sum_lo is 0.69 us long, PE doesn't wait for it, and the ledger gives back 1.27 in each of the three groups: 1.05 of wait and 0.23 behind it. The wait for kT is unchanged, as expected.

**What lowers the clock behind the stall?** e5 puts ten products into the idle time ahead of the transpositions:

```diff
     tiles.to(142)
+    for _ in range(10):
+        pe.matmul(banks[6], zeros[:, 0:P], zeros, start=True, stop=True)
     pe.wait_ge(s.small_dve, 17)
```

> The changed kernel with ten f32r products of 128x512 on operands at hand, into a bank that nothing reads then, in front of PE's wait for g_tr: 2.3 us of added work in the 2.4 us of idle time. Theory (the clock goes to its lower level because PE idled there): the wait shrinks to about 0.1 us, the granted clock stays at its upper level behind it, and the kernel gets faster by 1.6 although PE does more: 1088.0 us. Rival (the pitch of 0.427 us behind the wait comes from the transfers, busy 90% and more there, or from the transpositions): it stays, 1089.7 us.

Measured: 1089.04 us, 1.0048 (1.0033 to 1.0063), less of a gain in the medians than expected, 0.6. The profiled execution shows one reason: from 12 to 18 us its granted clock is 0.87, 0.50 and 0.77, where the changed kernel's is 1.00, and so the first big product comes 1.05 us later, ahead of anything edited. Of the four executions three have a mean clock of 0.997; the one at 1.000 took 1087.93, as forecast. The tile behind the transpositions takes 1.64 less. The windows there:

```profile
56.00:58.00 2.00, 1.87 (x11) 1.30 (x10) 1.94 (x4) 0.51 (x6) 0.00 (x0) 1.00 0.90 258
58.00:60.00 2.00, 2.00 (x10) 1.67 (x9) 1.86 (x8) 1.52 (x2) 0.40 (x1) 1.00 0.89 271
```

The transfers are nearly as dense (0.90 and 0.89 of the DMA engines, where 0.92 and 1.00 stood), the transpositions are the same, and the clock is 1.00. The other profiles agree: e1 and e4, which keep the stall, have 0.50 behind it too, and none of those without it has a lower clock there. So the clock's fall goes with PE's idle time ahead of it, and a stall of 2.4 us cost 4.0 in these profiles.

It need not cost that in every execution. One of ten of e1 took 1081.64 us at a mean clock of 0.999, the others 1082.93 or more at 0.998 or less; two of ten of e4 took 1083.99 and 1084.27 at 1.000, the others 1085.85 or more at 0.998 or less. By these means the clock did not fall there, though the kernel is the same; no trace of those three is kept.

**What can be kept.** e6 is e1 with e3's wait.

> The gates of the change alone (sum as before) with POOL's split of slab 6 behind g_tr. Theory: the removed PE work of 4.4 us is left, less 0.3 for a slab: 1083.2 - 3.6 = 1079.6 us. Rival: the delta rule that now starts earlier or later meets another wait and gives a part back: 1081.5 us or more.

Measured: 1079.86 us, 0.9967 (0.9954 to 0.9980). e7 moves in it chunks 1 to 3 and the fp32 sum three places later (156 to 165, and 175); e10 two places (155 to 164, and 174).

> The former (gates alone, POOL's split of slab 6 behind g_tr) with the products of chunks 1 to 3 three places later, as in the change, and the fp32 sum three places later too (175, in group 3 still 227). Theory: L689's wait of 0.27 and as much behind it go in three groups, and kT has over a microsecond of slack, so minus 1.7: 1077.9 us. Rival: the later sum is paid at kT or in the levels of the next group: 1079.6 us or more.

════════

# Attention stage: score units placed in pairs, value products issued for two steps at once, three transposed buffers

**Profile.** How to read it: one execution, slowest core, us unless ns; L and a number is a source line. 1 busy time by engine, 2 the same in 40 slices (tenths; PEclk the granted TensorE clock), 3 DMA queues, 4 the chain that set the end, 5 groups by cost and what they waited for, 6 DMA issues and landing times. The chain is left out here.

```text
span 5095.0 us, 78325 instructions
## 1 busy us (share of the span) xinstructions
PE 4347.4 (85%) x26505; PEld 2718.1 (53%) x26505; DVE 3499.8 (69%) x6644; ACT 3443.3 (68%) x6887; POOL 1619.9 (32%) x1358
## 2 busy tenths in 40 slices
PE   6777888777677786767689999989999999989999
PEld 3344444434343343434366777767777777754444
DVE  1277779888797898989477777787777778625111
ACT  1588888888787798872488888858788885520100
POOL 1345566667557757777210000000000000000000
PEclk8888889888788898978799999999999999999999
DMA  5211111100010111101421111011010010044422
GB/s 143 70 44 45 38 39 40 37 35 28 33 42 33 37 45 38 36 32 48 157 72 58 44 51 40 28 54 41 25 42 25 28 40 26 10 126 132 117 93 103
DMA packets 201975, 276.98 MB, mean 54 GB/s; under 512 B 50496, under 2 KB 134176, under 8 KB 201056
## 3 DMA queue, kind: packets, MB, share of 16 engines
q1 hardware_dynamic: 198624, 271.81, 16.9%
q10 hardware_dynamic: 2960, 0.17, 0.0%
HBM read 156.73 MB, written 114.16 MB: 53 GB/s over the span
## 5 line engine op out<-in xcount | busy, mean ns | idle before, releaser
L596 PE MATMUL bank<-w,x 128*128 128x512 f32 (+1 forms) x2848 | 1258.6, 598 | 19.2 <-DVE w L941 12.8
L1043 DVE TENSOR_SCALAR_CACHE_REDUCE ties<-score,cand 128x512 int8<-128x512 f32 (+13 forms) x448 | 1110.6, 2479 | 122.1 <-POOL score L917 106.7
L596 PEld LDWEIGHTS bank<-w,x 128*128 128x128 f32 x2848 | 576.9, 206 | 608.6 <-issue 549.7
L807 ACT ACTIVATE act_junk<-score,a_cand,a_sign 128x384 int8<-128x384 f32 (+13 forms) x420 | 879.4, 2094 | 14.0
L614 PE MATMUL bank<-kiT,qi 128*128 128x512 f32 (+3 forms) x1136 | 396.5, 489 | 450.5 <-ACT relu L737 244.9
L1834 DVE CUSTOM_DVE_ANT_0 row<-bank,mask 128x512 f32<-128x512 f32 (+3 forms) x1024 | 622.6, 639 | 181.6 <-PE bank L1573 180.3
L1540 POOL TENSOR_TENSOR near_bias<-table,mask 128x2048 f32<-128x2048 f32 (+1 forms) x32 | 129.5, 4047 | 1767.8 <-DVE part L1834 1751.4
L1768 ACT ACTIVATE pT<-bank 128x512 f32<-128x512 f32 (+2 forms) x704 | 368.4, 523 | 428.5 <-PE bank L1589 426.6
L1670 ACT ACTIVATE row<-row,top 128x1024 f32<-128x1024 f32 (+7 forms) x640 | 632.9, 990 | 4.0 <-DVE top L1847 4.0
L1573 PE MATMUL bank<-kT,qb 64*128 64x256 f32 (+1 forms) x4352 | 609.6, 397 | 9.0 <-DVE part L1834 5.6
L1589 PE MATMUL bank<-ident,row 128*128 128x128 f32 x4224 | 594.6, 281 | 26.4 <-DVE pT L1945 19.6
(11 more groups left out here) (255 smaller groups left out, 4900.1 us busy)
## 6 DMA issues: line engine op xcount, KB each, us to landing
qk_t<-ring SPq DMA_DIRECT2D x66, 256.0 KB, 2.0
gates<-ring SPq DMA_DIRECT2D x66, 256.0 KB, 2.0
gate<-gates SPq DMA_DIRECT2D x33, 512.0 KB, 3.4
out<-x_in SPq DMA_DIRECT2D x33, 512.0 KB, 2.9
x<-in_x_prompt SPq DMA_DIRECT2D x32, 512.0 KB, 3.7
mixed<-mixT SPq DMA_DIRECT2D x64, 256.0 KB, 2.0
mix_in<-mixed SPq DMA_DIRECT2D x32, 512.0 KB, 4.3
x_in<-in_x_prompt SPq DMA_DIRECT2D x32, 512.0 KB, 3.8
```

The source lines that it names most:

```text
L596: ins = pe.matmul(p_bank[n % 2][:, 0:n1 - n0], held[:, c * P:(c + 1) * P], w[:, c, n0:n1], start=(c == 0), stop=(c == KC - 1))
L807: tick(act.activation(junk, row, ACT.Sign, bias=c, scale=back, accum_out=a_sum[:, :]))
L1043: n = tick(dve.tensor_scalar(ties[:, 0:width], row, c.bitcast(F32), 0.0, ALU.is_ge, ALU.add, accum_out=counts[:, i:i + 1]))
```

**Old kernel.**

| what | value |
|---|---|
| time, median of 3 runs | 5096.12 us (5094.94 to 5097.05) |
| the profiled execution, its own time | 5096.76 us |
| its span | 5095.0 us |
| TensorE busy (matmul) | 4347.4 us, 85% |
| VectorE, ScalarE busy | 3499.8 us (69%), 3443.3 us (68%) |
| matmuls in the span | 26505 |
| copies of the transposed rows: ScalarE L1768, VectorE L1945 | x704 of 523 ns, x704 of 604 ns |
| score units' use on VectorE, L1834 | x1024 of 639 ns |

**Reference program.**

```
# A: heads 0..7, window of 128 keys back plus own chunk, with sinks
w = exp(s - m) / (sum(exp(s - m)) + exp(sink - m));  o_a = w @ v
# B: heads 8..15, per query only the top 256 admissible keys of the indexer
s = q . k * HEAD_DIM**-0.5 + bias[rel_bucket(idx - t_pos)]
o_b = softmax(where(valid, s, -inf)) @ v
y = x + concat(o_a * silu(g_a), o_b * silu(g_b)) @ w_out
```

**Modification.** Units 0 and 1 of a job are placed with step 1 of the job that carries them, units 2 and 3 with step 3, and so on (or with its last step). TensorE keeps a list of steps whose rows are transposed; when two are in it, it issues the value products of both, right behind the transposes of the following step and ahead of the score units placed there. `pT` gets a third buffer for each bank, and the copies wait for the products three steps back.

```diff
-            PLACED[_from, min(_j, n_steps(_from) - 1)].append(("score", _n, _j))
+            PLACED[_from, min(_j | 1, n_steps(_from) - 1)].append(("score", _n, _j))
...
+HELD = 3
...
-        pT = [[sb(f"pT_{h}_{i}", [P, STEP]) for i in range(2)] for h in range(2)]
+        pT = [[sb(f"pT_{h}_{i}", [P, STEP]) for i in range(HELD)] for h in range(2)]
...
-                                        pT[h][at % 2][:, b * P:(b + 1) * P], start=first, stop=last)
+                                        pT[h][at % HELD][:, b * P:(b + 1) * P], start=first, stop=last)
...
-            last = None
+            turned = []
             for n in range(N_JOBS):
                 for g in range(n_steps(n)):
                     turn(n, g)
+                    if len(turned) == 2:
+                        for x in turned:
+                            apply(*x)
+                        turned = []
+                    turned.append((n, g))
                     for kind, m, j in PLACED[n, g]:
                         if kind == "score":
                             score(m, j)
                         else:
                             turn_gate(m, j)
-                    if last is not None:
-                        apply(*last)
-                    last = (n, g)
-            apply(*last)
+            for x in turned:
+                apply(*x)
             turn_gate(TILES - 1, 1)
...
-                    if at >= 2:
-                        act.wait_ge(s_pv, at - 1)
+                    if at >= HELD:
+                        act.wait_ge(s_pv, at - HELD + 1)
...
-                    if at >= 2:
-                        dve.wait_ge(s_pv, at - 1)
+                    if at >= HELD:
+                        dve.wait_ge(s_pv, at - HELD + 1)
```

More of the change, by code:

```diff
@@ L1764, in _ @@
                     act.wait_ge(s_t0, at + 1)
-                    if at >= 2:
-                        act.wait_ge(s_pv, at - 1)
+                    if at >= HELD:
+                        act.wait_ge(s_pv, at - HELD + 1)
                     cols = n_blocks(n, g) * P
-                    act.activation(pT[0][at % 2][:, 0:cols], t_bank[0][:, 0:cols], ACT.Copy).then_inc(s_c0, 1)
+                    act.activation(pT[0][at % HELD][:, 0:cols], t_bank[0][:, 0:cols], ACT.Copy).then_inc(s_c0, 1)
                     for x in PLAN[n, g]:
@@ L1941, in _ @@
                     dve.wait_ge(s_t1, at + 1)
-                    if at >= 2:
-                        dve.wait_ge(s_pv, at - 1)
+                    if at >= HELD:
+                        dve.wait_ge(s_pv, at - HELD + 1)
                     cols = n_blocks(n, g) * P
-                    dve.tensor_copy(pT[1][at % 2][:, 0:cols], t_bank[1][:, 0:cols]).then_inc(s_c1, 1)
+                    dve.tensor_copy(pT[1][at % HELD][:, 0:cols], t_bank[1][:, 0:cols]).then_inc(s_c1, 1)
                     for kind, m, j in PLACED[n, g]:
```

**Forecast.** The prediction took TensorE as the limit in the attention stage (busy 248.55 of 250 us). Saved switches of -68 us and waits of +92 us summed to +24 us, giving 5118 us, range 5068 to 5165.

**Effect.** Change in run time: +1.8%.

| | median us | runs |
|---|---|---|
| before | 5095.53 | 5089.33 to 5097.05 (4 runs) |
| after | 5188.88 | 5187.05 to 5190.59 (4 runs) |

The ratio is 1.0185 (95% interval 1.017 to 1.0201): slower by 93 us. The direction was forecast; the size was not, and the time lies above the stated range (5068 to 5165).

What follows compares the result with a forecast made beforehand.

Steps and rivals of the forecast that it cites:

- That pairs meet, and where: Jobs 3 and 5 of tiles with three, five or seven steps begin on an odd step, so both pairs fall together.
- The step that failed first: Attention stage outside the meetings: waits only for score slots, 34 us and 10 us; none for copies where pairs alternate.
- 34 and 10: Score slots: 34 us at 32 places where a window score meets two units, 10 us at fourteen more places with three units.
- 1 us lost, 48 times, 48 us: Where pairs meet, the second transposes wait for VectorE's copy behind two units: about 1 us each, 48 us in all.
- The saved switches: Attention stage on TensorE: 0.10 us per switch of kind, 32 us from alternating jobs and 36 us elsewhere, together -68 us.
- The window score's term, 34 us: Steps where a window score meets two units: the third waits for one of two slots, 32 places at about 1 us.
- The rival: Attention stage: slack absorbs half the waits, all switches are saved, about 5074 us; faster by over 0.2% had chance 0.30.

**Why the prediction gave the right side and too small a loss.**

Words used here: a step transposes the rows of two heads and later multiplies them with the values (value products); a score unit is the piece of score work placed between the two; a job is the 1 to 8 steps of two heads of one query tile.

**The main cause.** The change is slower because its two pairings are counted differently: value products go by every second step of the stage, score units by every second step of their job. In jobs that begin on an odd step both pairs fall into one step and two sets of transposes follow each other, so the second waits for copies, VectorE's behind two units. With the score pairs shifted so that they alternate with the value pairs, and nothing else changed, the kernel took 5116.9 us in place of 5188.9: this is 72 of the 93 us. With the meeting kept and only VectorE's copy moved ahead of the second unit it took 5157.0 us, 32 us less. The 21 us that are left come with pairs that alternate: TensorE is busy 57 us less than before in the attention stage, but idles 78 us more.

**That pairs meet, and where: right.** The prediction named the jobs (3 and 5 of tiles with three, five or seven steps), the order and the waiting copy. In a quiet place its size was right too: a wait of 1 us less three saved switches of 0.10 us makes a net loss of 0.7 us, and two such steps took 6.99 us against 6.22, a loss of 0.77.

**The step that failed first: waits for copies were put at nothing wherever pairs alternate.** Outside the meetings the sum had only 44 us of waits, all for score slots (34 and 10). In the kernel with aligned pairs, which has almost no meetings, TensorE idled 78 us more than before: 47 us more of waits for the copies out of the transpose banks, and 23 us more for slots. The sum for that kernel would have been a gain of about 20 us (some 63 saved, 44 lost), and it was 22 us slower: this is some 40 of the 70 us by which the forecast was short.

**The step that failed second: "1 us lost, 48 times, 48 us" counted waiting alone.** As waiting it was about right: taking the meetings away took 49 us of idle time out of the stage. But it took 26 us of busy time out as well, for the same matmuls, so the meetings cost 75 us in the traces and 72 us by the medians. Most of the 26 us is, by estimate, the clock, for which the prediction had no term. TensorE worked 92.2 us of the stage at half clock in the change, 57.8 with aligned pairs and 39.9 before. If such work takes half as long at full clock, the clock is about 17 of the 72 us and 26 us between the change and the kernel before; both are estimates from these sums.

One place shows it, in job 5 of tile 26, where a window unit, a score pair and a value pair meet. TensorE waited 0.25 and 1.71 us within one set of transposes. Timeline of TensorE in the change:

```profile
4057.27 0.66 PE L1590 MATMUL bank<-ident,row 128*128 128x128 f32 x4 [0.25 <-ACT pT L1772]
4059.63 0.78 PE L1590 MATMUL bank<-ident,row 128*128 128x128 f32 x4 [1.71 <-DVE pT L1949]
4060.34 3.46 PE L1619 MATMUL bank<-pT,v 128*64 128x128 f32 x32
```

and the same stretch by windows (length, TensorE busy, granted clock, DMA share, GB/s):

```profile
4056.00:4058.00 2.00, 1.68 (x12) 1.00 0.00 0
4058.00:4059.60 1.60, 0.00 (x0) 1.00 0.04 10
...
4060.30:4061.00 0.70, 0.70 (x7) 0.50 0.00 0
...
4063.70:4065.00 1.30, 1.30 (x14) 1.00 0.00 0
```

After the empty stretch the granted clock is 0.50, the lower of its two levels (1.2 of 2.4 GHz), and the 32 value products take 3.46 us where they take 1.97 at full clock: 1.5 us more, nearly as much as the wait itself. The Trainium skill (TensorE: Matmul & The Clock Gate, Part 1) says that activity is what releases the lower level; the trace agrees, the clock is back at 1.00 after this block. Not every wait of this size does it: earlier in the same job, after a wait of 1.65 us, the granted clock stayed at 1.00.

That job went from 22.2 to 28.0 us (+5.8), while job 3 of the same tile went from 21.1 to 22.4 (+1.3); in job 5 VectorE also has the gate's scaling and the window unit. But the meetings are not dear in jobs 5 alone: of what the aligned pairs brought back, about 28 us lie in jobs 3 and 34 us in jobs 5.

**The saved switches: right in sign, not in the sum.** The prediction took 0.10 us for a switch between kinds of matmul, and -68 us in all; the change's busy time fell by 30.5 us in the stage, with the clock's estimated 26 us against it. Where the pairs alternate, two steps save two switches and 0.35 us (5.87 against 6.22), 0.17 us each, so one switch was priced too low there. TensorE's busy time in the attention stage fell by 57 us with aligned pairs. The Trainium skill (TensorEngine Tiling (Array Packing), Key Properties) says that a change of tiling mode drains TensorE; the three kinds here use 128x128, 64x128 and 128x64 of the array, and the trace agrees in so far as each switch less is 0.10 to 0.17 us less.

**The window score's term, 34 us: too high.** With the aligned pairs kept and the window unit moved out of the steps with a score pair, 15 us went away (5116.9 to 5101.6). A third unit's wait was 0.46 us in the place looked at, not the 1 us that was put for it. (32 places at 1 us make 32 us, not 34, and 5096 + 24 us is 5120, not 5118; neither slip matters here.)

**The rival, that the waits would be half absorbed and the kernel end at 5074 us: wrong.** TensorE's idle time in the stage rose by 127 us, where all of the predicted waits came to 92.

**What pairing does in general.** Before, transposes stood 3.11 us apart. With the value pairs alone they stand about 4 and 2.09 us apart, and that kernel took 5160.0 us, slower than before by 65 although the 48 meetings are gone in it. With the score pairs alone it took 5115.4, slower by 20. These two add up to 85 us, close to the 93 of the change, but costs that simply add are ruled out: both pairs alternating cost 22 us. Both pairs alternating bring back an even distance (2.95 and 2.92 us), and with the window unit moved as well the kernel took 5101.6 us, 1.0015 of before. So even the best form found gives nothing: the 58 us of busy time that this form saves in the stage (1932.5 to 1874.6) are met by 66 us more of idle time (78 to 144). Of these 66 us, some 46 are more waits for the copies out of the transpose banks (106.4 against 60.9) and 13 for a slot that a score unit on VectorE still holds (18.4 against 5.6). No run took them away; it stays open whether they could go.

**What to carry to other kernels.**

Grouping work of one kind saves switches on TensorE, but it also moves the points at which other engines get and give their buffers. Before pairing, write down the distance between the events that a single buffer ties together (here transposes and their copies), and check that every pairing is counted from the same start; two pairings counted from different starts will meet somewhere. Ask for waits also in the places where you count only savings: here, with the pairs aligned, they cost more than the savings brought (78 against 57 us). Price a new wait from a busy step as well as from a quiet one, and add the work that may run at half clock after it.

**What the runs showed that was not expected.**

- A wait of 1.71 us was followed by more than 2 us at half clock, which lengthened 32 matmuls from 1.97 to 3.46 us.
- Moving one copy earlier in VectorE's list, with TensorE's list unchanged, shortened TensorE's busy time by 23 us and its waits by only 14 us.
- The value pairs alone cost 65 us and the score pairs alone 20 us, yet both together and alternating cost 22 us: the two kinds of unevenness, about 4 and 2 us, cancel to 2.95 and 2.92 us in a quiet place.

════════

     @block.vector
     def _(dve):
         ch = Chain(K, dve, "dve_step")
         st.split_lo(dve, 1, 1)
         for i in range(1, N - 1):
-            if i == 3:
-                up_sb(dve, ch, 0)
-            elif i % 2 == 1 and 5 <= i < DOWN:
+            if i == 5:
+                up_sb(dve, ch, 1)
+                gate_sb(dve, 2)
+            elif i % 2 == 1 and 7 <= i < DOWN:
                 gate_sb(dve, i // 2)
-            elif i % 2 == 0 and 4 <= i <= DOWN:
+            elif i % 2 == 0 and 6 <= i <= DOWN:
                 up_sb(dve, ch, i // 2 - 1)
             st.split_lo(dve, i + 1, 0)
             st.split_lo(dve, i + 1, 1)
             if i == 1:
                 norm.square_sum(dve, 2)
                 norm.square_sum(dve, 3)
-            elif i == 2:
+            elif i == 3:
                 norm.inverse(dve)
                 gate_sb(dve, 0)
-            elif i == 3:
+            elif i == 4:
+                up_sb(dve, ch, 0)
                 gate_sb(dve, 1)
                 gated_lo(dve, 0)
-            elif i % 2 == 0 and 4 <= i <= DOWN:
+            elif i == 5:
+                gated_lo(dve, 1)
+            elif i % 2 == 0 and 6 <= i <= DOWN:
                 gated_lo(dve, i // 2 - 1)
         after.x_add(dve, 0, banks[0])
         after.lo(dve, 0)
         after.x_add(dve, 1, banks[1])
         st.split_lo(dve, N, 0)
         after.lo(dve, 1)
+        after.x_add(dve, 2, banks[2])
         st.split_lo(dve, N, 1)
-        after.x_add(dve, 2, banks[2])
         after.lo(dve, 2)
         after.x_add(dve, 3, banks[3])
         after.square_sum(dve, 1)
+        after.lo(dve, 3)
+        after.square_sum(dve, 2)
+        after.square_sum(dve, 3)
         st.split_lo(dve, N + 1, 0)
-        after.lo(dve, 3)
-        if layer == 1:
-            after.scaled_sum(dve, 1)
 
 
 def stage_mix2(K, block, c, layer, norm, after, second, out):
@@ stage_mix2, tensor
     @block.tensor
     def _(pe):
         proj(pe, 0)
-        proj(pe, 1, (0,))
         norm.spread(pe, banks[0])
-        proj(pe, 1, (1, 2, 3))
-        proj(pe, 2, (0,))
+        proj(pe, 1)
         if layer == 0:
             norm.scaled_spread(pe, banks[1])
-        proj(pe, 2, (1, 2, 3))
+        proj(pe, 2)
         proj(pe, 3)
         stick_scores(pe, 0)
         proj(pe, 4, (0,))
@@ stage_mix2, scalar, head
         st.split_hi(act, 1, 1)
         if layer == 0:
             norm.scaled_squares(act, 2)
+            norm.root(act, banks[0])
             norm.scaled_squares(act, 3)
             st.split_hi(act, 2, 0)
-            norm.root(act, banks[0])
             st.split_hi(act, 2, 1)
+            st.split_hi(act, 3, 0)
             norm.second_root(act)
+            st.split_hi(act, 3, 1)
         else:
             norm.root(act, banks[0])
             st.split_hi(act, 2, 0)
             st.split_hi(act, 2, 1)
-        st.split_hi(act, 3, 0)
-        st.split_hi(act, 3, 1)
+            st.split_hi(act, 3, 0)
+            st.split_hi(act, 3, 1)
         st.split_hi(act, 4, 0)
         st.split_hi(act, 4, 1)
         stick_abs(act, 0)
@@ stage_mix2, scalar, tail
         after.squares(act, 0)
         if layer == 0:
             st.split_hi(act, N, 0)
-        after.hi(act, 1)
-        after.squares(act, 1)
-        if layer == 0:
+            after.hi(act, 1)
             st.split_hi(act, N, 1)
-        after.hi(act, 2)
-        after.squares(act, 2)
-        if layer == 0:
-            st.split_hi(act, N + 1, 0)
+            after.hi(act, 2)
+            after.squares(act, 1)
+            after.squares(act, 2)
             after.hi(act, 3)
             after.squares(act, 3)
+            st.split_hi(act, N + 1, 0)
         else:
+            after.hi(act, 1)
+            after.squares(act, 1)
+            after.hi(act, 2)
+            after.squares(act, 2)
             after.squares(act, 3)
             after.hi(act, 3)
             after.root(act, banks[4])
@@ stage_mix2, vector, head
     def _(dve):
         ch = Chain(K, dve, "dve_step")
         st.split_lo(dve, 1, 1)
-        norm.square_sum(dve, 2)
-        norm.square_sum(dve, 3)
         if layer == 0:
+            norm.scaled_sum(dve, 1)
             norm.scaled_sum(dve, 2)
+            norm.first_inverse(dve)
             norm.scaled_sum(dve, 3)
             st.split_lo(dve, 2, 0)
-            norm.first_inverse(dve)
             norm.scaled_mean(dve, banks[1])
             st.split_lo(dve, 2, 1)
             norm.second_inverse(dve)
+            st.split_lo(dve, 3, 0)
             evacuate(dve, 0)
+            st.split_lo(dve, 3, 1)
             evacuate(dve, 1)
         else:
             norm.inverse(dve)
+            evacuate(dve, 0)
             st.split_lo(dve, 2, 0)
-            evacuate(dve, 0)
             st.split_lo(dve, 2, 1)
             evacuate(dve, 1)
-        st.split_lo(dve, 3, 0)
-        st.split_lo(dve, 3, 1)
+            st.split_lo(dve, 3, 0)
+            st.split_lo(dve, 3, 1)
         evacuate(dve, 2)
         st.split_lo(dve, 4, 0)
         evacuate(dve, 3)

════════

YOUR INSTRUCTIONS - Using the listing above, return word for word each line from the one that has "sum_lo is 0.69" through the one that has "stays, 1089.7 us.", and no line outside that range.

ANSWER SECTION -
sum_lo is 0.69 us long, PE doesn't wait for it, and the ledger gives back 1.27 in each of the three groups: 1.05 of wait and 0.23 behind it. The wait for kT is unchanged, as expected.

**What lowers the clock behind the stall?** e5 puts ten products into the idle time ahead of the transpositions:

```diff
     tiles.to(142)
+    for _ in range(10):
+        pe.matmul(banks[6], zeros[:, 0:P], zeros, start=True, stop=True)
     pe.wait_ge(s.small_dve, 17)
```

> The changed kernel with ten f32r products of 128x512 on operands at hand, into a bank that nothing reads then, in front of PE's wait for g_tr: 2.3 us of added work in the 2.4 us of idle time. Theory (the clock goes to its lower level because PE idled there): the wait shrinks to about 0.1 us, the granted clock stays at its upper level behind it, and the kernel gets faster by 1.6 although PE does more: 1088.0 us. Rival (the pitch of 0.427 us behind the wait comes from the transfers, busy 90% and more there, or from the transpositions): it stays, 1089.7 us.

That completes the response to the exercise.